**TASK TO COMPLETE:** Lines below starting with the line with "- Tables: CS/CT/CO/RS/RV/SQ/NORM/M" and going on through the line with "- DVE: den_gates; add_branch reads bank 3." must be output exactly; the rest of the records must be left out.

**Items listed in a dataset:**
------------------------------------------------------------------------

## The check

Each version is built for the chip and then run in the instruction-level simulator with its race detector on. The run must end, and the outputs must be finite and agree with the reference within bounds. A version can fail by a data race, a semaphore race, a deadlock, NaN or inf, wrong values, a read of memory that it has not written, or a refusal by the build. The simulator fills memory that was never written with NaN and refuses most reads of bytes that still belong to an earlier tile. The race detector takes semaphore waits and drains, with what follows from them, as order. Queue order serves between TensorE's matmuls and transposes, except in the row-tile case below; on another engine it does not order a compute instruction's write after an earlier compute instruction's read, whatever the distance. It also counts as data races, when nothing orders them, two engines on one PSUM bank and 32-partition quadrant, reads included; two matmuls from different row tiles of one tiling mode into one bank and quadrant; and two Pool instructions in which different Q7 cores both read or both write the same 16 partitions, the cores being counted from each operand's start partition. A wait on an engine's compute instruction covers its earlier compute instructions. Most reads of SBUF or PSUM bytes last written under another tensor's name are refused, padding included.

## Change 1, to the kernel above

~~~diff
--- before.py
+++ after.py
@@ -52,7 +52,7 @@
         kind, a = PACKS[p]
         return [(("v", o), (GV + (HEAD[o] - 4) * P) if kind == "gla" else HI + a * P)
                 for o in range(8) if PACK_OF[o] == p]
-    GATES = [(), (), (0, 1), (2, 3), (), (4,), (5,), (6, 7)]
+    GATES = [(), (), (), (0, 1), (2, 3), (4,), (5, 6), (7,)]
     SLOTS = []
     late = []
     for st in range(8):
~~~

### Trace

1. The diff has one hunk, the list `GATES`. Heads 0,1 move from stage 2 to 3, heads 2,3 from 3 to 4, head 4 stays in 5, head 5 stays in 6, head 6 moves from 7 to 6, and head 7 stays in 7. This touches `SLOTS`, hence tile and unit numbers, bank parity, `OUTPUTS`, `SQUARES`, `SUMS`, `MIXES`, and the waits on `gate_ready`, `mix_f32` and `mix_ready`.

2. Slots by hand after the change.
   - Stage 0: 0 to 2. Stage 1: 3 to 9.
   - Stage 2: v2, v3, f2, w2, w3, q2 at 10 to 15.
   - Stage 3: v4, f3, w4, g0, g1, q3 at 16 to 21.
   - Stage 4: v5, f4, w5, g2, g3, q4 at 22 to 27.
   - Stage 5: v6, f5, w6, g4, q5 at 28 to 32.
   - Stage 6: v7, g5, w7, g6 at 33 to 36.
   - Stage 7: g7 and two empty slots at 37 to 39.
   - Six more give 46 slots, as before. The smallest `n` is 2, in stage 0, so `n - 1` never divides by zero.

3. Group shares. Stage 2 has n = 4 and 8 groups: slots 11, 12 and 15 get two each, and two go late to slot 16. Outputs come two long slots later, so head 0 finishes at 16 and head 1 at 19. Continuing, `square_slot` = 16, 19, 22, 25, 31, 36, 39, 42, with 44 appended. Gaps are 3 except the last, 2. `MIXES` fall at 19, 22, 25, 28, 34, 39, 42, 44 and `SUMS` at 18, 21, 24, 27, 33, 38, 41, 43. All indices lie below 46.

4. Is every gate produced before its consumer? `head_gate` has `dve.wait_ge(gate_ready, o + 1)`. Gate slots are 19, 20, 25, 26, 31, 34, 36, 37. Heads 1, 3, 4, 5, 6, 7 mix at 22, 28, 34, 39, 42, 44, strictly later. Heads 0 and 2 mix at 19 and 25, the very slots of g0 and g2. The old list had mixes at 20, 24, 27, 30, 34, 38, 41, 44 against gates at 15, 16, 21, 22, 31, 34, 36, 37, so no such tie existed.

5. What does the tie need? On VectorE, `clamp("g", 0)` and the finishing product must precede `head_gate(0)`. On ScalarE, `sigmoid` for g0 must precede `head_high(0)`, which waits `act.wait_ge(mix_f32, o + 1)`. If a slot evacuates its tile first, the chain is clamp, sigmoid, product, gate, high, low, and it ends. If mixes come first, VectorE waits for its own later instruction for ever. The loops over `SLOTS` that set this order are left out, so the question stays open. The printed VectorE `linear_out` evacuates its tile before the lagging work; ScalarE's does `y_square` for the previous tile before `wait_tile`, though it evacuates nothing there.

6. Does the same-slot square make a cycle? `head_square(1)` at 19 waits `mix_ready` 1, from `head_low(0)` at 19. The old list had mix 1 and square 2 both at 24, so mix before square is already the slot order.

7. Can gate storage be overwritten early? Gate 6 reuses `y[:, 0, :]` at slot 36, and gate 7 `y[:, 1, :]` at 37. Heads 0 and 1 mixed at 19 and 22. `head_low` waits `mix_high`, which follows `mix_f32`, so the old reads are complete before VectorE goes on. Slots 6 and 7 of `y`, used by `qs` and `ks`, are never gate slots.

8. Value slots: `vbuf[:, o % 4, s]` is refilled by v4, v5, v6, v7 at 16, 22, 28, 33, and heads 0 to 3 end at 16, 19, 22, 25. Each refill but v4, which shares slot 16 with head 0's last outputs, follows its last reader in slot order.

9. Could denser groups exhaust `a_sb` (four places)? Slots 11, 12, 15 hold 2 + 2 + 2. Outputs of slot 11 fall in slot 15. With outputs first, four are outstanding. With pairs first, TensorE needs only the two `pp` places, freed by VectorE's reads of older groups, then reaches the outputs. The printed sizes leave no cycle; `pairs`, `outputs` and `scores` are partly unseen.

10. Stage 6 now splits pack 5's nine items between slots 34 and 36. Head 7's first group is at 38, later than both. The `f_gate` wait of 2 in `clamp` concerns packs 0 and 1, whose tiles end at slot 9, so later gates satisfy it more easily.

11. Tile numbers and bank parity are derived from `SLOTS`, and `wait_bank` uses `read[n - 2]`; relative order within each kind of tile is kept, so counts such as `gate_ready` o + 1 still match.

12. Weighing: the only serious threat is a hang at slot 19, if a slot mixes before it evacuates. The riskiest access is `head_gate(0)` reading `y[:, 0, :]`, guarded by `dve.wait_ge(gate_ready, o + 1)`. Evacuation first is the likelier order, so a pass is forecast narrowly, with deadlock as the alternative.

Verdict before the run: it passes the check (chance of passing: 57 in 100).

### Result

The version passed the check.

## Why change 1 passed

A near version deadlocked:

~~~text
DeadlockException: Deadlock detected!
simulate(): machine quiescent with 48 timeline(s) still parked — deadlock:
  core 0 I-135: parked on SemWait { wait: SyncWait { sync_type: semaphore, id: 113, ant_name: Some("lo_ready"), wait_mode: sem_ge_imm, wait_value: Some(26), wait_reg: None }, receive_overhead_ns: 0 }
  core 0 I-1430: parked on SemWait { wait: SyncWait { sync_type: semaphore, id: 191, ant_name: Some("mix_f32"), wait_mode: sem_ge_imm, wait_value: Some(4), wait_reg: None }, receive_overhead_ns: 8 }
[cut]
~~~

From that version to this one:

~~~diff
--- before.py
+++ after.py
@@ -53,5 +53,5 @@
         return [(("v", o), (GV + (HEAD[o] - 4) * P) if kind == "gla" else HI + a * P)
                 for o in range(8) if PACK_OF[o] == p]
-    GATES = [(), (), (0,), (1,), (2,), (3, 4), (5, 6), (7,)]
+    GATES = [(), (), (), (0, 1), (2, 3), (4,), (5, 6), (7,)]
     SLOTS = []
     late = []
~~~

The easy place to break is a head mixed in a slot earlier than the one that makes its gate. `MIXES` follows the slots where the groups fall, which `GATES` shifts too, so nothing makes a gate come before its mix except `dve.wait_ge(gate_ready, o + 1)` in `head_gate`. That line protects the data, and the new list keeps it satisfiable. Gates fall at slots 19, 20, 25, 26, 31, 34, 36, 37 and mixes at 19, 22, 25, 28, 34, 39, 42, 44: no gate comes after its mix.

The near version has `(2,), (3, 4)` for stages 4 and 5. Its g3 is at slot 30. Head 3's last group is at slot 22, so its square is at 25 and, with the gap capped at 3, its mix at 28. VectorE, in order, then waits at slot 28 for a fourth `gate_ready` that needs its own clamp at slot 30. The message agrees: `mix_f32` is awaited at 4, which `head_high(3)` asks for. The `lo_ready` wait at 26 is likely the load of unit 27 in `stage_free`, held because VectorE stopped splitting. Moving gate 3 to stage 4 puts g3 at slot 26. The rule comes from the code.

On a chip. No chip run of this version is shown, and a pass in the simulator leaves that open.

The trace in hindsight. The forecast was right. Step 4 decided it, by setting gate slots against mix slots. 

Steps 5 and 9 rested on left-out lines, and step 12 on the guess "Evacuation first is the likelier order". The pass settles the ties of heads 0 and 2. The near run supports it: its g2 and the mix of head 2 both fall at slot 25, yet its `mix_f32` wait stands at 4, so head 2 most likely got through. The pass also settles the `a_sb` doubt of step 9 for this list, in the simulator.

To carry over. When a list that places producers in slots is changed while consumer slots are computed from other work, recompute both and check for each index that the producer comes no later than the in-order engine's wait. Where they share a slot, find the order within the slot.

------------------------------------------------------------------------

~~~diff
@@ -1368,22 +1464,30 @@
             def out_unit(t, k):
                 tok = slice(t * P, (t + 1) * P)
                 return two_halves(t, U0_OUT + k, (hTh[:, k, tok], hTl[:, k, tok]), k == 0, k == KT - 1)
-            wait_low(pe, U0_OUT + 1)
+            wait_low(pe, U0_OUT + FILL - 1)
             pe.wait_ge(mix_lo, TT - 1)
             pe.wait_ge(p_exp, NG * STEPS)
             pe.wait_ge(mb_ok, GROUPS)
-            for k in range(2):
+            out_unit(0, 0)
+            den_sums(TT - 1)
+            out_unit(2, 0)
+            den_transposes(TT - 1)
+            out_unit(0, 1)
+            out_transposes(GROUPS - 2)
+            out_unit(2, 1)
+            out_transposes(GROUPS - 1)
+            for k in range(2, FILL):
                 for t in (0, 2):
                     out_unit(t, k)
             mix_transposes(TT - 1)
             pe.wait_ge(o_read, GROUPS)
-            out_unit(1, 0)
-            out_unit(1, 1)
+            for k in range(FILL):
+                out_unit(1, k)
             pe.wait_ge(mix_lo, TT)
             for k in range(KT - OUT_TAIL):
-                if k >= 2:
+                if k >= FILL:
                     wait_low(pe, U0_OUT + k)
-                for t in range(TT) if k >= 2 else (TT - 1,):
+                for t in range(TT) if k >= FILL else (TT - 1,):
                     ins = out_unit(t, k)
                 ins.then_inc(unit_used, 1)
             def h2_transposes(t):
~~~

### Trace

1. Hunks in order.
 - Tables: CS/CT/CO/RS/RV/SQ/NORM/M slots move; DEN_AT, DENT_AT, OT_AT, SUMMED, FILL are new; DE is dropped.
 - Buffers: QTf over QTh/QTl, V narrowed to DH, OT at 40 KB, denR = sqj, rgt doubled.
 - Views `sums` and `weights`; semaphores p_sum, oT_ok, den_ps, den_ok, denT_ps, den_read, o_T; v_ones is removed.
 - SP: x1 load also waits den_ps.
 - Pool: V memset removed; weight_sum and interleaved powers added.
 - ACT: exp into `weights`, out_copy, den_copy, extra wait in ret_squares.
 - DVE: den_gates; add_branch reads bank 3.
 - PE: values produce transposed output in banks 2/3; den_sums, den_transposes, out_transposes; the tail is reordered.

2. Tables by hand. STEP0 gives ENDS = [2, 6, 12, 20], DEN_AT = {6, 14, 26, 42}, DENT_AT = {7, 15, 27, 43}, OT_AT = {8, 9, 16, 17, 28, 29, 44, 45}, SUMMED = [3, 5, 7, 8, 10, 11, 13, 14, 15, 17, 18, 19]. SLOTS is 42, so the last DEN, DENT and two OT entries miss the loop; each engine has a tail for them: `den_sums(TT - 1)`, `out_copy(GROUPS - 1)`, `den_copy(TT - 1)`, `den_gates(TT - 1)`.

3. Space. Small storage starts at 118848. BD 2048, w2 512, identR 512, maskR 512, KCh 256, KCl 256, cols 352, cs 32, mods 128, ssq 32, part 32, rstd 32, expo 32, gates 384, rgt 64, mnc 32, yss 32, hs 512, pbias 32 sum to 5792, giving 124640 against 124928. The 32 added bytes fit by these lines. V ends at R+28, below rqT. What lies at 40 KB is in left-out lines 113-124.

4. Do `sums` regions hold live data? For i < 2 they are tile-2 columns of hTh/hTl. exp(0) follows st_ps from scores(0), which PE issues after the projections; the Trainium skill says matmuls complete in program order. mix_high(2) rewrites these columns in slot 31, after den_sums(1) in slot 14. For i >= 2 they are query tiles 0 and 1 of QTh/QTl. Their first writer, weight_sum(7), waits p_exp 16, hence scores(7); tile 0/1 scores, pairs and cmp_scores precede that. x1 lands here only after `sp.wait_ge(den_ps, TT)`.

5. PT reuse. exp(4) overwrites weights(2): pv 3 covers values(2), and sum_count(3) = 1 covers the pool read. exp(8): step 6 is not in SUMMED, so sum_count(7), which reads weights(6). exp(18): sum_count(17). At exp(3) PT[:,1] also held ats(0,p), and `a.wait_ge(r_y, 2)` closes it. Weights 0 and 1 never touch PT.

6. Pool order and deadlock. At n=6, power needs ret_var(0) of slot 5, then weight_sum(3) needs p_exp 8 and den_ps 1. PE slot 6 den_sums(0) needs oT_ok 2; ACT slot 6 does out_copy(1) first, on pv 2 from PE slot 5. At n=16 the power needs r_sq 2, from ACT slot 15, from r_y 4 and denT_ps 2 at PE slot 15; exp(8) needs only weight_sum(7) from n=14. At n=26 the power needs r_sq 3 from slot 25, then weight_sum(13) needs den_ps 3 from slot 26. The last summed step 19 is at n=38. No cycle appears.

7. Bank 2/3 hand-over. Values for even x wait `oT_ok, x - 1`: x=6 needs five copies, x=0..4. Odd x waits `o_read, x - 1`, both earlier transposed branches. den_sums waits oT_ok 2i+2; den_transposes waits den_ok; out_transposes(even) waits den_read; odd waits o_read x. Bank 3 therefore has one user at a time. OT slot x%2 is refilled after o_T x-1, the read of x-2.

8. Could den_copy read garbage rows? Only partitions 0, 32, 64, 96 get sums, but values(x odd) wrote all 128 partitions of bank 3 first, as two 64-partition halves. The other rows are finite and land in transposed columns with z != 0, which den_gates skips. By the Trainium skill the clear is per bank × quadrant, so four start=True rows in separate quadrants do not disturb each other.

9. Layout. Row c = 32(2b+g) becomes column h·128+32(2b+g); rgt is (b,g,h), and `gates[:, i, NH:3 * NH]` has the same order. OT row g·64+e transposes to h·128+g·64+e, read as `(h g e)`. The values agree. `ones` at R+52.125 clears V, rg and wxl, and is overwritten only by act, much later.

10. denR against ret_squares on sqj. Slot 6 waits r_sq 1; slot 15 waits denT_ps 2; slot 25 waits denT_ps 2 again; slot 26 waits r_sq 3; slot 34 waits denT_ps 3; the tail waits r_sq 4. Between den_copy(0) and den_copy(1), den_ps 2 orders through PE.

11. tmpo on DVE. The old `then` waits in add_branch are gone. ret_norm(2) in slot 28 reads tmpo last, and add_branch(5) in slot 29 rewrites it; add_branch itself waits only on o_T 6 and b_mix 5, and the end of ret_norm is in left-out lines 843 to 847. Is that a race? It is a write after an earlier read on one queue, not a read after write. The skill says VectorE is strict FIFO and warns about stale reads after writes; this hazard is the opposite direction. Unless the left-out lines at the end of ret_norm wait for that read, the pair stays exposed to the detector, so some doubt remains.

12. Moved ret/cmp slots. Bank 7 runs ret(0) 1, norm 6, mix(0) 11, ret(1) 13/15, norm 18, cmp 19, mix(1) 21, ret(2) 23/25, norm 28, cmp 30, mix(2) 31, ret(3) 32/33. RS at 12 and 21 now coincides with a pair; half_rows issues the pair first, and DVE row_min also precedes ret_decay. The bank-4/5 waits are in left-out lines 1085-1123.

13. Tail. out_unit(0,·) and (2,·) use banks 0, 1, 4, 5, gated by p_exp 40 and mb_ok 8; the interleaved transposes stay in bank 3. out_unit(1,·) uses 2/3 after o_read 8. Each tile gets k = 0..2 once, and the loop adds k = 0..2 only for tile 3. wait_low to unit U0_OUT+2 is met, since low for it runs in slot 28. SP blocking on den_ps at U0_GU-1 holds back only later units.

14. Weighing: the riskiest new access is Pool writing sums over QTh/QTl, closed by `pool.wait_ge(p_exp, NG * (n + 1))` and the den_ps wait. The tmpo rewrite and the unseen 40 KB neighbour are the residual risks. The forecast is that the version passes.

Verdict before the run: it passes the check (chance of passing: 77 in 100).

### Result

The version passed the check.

------------------------------------------------------------------------

**WRITTEN ANSWER:**
 - Tables: CS/CT/CO/RS/RV/SQ/NORM/M slots move; DEN_AT, DENT_AT, OT_AT, SUMMED, FILL are new; DE is dropped.
 - Buffers: QTf over QTh/QTl, V narrowed to DH, OT at 40 KB, denR = sqj, rgt doubled.
 - Views `sums` and `weights`; semaphores p_sum, oT_ok, den_ps, den_ok, denT_ps, den_read, o_T; v_ones is removed.
 - SP: x1 load also waits den_ps.
 - Pool: V memset removed; weight_sum and interleaved powers added.
 - ACT: exp into `weights`, out_copy, den_copy, extra wait in ret_squares.
 - DVE: den_gates; add_branch reads bank 3.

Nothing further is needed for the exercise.